» **Supplied data**:
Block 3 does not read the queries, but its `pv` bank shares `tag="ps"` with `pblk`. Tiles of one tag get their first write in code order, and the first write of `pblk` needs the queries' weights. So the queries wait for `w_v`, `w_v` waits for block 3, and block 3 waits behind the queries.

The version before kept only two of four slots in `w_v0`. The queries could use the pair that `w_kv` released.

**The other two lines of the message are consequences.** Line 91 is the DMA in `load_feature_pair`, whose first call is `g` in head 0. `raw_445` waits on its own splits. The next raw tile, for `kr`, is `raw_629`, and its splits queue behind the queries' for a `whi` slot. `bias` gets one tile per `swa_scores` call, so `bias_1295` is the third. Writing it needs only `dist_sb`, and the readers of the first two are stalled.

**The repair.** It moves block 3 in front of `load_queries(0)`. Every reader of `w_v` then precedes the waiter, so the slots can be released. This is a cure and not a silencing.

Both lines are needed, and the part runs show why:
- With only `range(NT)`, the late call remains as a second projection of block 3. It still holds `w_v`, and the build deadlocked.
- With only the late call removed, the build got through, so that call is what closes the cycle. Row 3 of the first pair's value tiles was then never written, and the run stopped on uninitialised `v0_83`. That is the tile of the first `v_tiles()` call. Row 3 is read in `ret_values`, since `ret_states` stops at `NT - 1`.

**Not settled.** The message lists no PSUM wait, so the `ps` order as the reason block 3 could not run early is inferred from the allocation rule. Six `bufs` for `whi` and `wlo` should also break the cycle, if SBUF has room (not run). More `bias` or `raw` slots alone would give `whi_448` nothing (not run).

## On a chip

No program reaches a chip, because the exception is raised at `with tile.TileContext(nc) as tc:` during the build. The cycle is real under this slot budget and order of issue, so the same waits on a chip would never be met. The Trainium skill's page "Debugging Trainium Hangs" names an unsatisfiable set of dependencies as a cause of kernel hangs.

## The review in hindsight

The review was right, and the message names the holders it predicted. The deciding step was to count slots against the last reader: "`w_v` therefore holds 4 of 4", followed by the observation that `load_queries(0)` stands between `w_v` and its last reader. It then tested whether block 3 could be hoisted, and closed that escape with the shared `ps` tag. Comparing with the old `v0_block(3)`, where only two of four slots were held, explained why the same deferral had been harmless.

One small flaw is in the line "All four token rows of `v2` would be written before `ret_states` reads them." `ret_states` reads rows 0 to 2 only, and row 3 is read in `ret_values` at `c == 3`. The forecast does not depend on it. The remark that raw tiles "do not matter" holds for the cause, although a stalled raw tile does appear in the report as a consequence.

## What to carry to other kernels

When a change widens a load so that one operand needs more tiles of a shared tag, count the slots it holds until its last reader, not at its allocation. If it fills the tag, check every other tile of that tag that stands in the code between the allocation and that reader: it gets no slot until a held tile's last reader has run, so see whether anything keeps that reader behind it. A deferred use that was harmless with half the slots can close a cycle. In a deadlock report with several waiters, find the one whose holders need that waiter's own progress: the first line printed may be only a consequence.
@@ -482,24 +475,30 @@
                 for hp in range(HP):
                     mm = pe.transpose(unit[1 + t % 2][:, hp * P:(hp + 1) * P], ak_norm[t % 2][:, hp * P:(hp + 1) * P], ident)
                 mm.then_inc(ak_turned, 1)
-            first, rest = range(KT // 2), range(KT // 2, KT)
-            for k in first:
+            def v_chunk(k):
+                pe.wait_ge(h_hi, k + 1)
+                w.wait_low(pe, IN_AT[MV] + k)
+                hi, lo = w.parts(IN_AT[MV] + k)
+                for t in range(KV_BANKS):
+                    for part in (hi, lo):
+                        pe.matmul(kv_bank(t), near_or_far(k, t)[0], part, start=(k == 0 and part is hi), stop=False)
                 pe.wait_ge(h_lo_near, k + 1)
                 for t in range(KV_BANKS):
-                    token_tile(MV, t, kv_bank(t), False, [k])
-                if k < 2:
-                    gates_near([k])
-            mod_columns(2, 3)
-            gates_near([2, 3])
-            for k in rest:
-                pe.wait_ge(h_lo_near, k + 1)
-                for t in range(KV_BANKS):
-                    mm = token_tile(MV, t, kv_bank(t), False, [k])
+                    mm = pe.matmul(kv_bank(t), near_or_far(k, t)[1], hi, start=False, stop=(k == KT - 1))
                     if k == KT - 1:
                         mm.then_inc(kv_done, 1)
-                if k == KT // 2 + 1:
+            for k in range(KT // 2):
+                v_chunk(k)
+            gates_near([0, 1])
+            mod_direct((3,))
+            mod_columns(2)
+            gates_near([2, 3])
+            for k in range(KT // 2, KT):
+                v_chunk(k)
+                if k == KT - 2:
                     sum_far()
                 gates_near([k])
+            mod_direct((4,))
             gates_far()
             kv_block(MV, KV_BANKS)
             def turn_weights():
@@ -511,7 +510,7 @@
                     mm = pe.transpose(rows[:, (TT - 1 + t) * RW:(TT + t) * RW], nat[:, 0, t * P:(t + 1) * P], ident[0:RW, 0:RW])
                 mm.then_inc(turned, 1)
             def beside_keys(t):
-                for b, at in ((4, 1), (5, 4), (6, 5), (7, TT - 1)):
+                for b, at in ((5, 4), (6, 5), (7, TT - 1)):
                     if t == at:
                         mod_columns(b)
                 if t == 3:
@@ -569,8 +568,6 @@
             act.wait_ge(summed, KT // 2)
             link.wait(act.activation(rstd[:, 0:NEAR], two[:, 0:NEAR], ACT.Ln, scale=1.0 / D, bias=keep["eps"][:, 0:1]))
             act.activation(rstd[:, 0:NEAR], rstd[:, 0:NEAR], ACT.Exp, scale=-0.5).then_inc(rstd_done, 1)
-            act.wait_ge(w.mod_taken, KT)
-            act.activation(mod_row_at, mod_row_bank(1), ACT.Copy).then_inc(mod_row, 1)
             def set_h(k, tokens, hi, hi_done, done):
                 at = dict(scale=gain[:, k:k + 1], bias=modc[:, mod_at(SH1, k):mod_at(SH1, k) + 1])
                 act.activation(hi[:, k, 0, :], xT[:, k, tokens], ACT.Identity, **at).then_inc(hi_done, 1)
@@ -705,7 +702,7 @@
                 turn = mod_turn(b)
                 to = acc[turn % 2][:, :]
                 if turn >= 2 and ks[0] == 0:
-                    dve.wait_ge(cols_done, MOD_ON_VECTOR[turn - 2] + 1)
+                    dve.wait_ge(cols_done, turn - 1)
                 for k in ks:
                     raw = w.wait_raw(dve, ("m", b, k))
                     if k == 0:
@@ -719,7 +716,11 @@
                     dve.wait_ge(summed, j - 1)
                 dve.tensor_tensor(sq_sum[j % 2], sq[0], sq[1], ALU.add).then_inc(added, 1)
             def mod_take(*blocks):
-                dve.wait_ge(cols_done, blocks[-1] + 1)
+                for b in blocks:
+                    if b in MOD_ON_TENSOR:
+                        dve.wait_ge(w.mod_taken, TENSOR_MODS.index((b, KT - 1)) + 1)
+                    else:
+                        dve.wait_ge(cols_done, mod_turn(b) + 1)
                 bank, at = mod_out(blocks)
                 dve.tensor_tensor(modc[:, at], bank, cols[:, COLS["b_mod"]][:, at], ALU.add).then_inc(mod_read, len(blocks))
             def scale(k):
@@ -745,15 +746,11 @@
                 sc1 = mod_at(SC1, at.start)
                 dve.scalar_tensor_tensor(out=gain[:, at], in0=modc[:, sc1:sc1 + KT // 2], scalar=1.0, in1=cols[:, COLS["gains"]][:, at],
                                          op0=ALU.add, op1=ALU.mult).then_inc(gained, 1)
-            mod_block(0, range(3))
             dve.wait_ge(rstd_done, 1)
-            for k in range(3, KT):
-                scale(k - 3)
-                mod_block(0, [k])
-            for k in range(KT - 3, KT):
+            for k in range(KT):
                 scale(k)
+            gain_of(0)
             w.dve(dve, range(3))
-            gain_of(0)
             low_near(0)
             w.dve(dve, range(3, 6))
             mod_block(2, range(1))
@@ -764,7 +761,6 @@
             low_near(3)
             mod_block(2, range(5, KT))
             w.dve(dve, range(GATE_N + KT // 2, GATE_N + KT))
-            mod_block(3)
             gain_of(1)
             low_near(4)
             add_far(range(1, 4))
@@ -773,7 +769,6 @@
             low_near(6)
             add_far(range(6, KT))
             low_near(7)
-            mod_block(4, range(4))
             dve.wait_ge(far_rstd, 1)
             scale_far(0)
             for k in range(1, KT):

» **Exercise directions**: Say how many lines in the entries contain the string "summed", and say nothing else.

» **Completed task**: 2